→ **What the exercise asks**
Copy, exactly and without additions, every line in the records below from the one holding "return nc.alloc_sbuf_tensor_at(name, shape, dt, offset=where)" through the one holding "H, NB], at=a)", both ends included.
*** Opening Records for the exercise ***
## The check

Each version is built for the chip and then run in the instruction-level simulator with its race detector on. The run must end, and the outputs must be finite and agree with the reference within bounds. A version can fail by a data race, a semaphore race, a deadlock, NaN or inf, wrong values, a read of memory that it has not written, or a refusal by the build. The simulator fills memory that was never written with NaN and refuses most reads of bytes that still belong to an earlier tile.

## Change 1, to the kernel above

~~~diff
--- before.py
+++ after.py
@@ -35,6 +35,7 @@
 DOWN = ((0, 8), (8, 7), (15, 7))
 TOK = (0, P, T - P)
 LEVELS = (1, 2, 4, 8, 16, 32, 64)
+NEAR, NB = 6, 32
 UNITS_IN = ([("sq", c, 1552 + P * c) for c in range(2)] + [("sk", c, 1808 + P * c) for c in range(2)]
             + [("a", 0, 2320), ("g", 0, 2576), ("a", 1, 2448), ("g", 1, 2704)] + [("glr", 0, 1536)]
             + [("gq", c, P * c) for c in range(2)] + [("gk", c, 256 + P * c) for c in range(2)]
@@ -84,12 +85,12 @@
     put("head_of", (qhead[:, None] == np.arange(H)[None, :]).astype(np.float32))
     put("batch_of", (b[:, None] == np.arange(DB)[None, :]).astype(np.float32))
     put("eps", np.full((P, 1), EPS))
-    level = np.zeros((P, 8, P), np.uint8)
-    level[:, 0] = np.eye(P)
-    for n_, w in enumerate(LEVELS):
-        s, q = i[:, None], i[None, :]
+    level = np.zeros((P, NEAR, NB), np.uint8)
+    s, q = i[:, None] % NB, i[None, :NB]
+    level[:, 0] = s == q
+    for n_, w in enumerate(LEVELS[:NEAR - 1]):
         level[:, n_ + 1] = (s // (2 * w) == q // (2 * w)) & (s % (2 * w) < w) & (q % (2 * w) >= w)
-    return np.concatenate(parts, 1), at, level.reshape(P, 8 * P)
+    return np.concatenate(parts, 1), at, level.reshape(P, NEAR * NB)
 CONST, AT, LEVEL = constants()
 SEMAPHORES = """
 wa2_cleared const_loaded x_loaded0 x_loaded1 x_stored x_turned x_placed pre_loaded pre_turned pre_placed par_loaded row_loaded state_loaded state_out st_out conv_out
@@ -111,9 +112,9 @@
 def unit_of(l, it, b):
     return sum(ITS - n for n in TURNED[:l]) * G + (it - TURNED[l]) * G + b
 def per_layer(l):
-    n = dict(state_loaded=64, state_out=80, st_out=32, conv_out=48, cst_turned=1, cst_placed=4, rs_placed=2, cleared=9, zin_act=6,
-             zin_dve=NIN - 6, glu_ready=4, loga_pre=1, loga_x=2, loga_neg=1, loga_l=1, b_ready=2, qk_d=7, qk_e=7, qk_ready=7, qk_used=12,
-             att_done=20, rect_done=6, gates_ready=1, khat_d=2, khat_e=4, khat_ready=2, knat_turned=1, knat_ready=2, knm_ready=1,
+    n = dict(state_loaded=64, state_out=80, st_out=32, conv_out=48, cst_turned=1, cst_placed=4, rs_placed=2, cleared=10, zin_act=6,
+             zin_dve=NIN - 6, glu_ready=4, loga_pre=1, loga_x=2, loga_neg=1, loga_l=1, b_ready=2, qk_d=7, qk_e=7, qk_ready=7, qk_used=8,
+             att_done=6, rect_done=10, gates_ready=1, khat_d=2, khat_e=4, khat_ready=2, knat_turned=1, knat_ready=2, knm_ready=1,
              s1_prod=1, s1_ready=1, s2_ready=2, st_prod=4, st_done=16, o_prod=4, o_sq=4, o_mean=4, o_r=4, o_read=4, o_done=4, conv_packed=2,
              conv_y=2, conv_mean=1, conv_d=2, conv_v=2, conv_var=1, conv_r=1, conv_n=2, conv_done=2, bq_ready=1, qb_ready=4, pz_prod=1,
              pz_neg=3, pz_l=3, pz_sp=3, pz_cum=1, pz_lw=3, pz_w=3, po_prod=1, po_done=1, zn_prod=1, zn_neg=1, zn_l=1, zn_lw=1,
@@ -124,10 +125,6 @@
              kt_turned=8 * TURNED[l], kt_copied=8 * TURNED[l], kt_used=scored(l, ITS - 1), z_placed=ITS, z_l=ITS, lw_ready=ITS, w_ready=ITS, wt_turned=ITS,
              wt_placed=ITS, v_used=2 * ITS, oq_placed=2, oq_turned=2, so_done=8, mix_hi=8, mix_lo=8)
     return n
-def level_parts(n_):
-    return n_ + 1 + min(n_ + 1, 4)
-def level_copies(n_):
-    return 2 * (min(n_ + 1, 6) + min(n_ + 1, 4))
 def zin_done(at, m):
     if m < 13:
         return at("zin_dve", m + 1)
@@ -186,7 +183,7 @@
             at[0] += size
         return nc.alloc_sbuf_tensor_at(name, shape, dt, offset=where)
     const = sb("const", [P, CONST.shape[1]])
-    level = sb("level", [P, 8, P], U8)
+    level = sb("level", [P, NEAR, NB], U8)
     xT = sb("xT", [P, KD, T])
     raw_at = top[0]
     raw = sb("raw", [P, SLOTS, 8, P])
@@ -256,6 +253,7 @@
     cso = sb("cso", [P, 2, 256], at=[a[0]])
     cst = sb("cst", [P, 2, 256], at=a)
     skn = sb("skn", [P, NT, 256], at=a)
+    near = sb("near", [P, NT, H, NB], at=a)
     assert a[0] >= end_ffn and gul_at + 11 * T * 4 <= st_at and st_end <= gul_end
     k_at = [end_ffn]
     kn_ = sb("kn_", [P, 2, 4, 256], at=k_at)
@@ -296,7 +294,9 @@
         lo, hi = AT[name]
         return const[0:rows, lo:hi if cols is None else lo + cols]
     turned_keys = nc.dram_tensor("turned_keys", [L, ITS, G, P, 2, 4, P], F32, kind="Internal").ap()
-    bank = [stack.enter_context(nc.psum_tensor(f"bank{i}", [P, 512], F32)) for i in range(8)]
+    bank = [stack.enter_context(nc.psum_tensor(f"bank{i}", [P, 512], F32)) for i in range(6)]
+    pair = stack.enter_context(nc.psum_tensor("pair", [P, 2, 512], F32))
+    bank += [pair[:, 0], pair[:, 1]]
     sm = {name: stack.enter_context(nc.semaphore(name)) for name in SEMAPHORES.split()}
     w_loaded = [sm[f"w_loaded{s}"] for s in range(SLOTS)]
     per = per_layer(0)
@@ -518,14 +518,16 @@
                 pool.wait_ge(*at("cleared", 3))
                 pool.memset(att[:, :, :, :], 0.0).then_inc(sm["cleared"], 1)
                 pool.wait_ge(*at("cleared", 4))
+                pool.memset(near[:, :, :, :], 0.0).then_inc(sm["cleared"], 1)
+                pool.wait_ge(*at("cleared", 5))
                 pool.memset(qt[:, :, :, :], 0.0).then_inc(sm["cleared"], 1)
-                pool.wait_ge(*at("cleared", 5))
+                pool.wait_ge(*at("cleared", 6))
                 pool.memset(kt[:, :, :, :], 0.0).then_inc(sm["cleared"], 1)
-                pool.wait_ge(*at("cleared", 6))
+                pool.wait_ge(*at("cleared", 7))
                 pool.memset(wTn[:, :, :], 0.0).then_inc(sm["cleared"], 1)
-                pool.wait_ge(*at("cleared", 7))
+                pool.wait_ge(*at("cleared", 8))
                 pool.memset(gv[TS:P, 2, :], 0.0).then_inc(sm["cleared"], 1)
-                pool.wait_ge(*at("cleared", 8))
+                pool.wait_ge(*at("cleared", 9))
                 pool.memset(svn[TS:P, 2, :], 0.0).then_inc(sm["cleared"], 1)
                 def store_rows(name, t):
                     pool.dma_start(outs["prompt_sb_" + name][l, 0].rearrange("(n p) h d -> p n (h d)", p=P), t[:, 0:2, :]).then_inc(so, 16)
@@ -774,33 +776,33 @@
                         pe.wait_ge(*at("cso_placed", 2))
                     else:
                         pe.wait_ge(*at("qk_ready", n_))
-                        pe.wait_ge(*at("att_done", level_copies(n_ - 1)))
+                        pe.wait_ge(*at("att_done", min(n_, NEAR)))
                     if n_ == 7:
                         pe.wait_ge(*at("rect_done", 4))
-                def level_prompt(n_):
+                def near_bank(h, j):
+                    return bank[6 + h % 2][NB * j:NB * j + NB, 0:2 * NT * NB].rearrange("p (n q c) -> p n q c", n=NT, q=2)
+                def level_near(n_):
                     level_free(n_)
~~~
*** Closing Records for the exercise ***
→ **Task solution**
         return nc.alloc_sbuf_tensor_at(name, shape, dt, offset=where)
     const = sb("const", [P, CONST.shape[1]])
-    level = sb("level", [P, 8, P], U8)
+    level = sb("level", [P, NEAR, NB], U8)
     xT = sb("xT", [P, KD, T])
     raw_at = top[0]
     raw = sb("raw", [P, SLOTS, 8, P])
@@ -256,6 +253,7 @@
     cso = sb("cso", [P, 2, 256], at=[a[0]])
     cst = sb("cst", [P, 2, 256], at=a)
     skn = sb("skn", [P, NT, 256], at=a)
+    near = sb("near", [P, NT, H, NB], at=a)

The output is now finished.